(Source data)
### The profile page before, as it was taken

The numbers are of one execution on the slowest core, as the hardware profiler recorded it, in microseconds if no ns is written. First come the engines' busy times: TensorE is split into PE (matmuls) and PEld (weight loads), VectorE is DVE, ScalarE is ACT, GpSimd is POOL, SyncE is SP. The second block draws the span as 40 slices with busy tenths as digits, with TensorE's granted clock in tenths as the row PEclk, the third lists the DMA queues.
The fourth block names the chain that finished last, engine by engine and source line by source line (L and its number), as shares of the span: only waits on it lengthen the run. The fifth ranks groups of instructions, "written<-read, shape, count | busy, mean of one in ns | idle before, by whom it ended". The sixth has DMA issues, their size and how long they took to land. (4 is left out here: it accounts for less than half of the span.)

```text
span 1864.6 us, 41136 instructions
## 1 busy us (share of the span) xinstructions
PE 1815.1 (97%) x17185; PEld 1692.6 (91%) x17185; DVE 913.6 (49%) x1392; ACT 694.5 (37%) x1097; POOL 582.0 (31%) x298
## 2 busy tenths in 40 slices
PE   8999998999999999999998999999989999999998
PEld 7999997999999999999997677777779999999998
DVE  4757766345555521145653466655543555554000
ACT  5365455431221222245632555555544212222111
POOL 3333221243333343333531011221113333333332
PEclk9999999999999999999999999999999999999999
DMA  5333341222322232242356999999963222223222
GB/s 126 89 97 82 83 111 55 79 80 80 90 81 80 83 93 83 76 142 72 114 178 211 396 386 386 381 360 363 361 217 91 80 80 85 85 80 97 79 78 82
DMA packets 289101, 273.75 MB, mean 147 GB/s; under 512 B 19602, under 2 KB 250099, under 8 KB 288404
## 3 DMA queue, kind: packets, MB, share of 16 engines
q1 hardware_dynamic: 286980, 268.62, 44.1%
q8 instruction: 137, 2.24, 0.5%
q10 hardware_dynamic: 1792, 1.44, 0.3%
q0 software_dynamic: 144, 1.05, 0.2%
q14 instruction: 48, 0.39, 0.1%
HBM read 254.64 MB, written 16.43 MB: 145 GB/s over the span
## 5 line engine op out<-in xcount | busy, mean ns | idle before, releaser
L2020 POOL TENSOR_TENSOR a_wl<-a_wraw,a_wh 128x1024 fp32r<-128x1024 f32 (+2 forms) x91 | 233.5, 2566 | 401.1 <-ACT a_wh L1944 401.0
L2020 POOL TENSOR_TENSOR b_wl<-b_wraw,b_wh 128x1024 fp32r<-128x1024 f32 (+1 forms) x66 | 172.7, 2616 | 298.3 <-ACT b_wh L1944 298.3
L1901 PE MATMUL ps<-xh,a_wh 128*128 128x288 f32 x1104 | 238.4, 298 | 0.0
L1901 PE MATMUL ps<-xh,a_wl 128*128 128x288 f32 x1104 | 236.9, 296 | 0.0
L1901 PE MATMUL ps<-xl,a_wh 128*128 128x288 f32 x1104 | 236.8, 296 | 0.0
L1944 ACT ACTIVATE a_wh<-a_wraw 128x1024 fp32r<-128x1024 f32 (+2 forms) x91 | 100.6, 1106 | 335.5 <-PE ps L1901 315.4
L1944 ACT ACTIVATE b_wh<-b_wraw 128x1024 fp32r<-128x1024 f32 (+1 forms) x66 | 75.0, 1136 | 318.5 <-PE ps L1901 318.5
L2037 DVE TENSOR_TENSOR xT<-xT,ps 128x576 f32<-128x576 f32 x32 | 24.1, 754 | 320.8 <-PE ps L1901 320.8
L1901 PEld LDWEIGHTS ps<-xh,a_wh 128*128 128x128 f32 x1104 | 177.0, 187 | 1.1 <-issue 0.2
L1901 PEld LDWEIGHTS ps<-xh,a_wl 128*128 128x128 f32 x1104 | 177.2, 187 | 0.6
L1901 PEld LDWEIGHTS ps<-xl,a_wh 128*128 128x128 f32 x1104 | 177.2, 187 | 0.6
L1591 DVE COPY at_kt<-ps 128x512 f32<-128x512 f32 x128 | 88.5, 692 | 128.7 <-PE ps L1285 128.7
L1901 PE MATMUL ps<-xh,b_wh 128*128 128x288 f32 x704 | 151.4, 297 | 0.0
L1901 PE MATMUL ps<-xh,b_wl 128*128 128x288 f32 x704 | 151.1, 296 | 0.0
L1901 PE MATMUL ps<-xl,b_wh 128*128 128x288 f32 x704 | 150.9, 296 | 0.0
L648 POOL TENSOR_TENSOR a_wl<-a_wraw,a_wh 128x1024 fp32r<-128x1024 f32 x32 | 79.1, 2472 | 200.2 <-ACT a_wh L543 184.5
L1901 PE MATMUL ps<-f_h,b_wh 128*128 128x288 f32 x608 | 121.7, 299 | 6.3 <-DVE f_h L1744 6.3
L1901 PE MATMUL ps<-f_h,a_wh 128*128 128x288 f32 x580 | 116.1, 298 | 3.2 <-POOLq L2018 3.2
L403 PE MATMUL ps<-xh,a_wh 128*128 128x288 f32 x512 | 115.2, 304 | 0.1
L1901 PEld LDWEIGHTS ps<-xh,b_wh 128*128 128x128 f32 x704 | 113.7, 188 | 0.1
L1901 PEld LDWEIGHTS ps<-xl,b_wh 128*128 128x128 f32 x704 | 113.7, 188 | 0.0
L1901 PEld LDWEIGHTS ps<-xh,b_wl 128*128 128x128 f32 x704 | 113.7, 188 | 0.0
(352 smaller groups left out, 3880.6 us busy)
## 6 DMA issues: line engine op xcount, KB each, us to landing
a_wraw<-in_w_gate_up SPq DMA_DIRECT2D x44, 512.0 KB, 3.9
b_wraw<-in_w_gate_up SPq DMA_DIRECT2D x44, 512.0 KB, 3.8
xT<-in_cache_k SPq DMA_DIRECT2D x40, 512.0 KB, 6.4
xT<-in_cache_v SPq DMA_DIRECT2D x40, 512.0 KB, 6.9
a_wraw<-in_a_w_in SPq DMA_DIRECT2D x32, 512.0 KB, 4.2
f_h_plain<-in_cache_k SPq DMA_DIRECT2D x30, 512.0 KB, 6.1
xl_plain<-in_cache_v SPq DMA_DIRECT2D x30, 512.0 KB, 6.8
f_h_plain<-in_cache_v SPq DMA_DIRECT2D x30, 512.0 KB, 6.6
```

What is being asked: Every line in the data above that contains "idle" needs to be copied.

Output for this task:
The fourth block names the chain that finished last, engine by engine and source line by source line (L and its number), as shares of the span: only waits on it lengthen the run. The fifth ranks groups of instructions, "written<-read, shape, count | busy, mean of one in ns | idle before, by whom it ended". The sixth has DMA issues, their size and how long they took to land. (4 is left out here: it accounts for less than half of the span.)
## 5 line engine op out<-in xcount | busy, mean ns | idle before, releaser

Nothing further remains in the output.